■ TO DO ■
Output exactly, with nothing added, the entries from the first line through the line with "3), (1, 3), (2, 3)]".

■ Stored data ■
--------
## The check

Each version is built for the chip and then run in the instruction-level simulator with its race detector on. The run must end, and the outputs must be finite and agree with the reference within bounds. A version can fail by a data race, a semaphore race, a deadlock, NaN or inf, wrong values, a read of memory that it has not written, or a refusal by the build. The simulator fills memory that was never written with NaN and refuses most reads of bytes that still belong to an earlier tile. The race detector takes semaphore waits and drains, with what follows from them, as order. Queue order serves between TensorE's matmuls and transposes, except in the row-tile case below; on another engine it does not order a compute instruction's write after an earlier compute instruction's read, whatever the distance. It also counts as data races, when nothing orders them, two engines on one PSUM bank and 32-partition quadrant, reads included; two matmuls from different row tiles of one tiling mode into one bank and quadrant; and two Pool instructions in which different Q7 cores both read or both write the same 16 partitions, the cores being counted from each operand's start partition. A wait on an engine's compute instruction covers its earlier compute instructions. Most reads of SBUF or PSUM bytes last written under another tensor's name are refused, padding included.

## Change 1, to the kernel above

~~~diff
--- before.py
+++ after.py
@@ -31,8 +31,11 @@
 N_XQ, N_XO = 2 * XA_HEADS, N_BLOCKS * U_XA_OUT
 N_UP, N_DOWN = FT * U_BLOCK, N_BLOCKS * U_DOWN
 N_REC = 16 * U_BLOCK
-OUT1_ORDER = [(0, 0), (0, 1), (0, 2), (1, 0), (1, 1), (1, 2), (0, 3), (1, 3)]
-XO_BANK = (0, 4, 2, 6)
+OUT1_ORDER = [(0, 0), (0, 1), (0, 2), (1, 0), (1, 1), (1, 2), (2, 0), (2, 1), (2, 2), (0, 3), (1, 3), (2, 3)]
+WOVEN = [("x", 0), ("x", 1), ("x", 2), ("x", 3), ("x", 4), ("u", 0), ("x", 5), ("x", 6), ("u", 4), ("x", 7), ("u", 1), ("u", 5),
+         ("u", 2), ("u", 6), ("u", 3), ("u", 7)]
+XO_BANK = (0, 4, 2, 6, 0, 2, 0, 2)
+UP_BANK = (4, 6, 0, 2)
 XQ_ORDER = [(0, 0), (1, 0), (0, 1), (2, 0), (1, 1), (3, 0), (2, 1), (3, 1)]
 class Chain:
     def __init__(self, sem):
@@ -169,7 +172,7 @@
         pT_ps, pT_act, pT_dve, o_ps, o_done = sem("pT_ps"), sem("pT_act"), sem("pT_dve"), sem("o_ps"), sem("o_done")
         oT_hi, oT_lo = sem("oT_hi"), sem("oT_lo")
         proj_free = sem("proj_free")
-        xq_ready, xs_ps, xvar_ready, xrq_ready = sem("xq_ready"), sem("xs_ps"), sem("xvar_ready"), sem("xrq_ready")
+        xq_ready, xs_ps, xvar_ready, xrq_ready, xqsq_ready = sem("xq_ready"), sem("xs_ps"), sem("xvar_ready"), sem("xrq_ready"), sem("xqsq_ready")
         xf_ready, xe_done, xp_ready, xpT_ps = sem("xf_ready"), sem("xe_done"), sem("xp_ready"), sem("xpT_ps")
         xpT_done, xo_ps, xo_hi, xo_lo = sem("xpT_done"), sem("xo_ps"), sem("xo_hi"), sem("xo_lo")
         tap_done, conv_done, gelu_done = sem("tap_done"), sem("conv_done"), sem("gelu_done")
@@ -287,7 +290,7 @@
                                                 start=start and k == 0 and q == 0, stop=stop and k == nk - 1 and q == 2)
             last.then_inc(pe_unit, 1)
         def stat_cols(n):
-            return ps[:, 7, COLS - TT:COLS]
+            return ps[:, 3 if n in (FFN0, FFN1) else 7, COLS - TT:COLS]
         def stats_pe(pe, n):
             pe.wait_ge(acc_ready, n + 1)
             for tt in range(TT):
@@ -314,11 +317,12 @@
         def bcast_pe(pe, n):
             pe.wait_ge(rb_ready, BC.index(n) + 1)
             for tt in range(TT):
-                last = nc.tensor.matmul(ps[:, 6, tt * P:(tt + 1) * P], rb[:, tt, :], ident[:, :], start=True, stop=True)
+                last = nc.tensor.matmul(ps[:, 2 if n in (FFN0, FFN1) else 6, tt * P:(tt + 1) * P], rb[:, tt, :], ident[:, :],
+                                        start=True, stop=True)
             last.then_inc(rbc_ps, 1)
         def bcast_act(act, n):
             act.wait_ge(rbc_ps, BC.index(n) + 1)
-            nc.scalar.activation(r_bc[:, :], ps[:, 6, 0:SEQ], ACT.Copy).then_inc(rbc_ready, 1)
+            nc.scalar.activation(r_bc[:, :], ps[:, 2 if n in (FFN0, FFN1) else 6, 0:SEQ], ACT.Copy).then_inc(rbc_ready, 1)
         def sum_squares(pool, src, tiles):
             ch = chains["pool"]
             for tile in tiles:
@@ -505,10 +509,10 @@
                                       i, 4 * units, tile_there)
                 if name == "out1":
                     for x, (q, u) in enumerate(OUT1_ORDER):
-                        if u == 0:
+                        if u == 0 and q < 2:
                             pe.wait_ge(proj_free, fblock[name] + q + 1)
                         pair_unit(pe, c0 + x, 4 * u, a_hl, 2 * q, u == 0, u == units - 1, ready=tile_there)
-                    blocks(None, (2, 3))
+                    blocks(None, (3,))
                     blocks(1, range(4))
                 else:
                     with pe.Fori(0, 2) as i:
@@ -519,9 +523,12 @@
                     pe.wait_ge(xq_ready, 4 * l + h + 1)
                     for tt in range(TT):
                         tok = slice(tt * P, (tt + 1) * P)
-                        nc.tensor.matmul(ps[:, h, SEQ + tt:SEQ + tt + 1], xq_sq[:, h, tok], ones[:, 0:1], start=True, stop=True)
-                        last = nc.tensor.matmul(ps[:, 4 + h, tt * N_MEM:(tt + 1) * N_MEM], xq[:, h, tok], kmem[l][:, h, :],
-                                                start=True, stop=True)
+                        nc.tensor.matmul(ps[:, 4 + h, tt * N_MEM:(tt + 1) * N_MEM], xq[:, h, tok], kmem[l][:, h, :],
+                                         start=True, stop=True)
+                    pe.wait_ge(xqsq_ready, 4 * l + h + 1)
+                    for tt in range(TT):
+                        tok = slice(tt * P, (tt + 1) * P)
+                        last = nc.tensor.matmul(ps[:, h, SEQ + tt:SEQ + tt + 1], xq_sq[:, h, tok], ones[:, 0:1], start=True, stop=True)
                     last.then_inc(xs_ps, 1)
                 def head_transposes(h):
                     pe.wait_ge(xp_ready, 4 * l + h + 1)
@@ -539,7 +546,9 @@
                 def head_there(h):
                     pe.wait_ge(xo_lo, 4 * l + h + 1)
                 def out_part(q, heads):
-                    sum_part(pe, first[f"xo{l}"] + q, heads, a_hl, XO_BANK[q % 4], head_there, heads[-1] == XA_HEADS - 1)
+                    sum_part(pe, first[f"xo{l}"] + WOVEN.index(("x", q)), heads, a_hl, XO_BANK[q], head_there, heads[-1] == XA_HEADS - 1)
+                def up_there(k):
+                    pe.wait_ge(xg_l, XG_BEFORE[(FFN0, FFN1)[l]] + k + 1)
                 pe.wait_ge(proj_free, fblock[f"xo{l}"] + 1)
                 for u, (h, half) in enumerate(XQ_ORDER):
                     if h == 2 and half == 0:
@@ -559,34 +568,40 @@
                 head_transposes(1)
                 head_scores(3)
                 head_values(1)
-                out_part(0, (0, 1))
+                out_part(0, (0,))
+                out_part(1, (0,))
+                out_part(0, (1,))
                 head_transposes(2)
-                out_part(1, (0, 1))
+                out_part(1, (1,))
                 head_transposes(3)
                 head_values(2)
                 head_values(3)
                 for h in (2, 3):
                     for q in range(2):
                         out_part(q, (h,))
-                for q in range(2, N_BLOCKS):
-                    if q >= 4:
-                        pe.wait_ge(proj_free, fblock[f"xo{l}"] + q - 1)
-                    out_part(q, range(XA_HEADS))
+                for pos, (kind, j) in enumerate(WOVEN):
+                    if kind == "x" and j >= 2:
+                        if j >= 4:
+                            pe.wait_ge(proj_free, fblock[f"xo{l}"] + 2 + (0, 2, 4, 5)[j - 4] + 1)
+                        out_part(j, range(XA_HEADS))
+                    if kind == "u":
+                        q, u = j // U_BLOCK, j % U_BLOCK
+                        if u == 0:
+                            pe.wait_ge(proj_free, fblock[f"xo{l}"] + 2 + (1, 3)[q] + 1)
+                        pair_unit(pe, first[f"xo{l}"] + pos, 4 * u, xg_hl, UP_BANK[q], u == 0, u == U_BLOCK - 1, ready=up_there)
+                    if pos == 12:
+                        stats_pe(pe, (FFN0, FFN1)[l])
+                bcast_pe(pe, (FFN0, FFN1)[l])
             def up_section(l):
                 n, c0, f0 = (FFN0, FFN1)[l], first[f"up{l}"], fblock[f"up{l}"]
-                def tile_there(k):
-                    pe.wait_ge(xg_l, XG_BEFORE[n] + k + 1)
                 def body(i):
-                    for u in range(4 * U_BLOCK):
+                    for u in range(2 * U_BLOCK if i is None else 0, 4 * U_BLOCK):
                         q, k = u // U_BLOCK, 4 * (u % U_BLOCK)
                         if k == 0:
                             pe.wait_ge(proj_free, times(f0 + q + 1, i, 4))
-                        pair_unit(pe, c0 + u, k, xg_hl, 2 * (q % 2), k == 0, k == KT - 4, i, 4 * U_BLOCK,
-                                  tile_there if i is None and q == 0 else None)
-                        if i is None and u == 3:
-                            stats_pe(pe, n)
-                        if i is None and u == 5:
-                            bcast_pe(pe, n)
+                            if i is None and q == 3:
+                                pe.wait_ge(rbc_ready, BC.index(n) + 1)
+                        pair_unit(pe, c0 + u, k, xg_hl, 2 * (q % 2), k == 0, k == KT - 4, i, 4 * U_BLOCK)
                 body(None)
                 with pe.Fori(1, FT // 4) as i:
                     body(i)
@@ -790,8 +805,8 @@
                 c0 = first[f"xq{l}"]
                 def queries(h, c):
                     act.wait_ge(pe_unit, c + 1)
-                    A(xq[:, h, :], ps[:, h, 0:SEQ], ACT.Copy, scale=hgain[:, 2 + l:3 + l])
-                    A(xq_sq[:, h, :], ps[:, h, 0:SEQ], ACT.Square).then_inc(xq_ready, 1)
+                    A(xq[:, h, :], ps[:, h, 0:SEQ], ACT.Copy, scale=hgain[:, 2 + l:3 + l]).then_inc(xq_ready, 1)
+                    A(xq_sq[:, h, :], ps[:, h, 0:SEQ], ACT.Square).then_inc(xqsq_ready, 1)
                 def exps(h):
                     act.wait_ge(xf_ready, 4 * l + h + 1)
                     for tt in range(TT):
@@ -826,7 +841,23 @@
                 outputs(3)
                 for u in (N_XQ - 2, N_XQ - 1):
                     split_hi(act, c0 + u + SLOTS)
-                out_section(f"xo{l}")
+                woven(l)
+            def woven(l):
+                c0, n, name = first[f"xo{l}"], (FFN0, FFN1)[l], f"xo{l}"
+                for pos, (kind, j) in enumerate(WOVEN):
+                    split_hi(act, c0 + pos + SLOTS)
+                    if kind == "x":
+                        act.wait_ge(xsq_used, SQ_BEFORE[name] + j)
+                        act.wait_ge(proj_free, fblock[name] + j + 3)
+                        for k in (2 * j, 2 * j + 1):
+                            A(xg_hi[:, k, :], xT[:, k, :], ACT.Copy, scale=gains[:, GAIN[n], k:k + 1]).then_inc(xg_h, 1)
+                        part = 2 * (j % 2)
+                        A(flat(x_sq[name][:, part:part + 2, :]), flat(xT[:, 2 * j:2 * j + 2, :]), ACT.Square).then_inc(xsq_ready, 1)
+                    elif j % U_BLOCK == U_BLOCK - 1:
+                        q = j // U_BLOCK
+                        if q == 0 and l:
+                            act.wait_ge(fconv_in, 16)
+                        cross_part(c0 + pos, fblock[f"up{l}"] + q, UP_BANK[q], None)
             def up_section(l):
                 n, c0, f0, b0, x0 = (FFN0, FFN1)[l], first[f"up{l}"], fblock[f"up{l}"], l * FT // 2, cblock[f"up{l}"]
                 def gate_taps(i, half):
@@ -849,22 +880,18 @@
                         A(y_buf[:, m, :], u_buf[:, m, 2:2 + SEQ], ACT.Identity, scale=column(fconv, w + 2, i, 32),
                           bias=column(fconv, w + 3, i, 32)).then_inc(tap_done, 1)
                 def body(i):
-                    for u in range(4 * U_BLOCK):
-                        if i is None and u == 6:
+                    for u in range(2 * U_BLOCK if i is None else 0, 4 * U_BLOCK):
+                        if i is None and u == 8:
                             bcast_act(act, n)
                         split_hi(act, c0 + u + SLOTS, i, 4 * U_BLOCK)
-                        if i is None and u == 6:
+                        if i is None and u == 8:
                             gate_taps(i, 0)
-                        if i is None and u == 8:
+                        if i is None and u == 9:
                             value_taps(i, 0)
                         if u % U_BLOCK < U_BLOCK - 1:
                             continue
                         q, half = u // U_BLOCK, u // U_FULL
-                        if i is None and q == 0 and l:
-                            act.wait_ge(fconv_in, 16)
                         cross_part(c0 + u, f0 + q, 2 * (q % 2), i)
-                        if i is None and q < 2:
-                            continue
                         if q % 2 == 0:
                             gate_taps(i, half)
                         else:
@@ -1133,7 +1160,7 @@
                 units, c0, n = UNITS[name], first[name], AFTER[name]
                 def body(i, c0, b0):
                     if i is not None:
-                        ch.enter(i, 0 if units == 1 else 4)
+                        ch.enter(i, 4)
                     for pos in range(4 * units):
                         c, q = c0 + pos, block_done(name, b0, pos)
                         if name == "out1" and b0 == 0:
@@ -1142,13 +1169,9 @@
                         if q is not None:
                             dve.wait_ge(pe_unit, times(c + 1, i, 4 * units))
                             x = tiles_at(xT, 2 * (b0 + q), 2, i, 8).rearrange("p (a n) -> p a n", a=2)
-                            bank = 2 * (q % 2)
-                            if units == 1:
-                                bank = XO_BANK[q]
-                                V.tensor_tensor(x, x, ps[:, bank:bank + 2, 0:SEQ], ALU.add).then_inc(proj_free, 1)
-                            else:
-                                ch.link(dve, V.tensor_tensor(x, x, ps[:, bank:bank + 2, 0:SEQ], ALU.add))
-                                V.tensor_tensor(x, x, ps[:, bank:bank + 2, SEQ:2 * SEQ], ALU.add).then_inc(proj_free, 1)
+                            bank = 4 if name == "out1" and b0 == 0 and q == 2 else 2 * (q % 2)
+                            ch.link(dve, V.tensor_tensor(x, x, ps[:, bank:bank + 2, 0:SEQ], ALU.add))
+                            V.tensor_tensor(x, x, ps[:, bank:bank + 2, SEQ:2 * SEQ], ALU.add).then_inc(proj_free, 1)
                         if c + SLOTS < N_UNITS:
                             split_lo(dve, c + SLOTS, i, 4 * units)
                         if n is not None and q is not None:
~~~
--------
■ RESULT BELOW ■
## The check

Each version is built for the chip and then run in the instruction-level simulator with its race detector on. The run must end, and the outputs must be finite and agree with the reference within bounds. A version can fail by a data race, a semaphore race, a deadlock, NaN or inf, wrong values, a read of memory that it has not written, or a refusal by the build. The simulator fills memory that was never written with NaN and refuses most reads of bytes that still belong to an earlier tile. The race detector takes semaphore waits and drains, with what follows from them, as order. Queue order serves between TensorE's matmuls and transposes, except in the row-tile case below; on another engine it does not order a compute instruction's write after an earlier compute instruction's read, whatever the distance. It also counts as data races, when nothing orders them, two engines on one PSUM bank and 32-partition quadrant, reads included; two matmuls from different row tiles of one tiling mode into one bank and quadrant; and two Pool instructions in which different Q7 cores both read or both write the same 16 partitions, the cores being counted from each operand's start partition. A wait on an engine's compute instruction covers its earlier compute instructions. Most reads of SBUF or PSUM bytes last written under another tensor's name are refused, padding included.

## Change 1, to the kernel above

~~~diff
--- before.py
+++ after.py
@@ -31,8 +31,11 @@
 N_XQ, N_XO = 2 * XA_HEADS, N_BLOCKS * U_XA_OUT
 N_UP, N_DOWN = FT * U_BLOCK, N_BLOCKS * U_DOWN
 N_REC = 16 * U_BLOCK
-OUT1_ORDER = [(0, 0), (0, 1), (0, 2), (1, 0), (1, 1), (1, 2), (0, 3), (1, 3)]
-XO_BANK = (0, 4, 2, 6)
+OUT1_ORDER = [(0, 0), (0, 1), (0, 2), (1, 0), (1, 1), (1, 2), (2, 0), (2, 1), (2, 2), (0, 3), (1, 3), (2, 3)]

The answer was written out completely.